Task directions: Below are some entries; state how many of their lines contain the word "dtype", with nothing else in the reply.

Dataset records:
□ □ □ □

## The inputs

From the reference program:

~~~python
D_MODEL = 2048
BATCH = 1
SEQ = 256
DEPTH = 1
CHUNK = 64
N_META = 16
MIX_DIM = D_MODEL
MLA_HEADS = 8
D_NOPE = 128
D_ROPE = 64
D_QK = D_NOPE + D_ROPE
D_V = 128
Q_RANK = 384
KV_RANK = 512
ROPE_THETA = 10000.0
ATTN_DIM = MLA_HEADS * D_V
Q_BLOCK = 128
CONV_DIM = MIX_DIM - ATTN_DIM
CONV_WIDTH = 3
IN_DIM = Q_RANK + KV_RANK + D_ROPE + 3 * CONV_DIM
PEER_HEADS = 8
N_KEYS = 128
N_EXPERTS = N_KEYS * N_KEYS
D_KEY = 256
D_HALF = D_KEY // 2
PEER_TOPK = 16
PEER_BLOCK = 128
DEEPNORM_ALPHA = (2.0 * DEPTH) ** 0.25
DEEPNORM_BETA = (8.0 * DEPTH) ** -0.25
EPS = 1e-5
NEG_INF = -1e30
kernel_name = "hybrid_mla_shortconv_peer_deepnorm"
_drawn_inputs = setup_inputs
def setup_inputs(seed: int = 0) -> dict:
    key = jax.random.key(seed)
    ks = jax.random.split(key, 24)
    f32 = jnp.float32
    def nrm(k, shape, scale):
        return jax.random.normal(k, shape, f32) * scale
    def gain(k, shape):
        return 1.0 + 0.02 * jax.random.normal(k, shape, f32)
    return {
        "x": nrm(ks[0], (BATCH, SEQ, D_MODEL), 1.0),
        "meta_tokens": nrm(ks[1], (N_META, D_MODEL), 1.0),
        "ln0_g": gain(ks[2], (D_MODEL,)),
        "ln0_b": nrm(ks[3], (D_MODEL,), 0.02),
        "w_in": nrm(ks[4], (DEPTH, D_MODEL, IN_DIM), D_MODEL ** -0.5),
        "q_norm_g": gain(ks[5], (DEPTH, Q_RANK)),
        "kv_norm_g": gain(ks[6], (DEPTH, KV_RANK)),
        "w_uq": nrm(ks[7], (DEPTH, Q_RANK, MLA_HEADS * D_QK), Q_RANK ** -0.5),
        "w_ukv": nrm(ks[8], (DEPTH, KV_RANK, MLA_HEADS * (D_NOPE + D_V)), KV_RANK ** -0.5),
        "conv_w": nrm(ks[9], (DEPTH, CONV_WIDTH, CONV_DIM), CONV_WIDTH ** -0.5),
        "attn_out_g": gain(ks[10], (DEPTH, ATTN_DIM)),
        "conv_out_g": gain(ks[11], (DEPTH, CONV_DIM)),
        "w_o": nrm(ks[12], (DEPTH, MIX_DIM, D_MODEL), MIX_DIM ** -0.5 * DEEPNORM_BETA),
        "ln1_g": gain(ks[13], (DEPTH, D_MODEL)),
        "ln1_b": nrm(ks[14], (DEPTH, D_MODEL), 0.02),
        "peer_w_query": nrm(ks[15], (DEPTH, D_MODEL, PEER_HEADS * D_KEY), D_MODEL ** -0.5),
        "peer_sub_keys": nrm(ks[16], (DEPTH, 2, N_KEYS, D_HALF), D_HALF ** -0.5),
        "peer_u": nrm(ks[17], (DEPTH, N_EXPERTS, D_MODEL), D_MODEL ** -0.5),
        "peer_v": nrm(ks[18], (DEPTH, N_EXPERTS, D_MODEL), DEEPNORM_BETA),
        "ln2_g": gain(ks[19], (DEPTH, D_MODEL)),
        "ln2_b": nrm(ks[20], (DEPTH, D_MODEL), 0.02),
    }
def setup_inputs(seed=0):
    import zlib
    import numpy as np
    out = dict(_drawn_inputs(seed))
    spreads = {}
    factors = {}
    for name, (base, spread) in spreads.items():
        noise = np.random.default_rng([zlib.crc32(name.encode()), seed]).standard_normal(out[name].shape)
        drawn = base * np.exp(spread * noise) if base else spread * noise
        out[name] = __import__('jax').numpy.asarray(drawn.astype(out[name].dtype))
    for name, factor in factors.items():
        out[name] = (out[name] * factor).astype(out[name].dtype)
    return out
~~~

□ □ □ □

Answer for this exercise: 2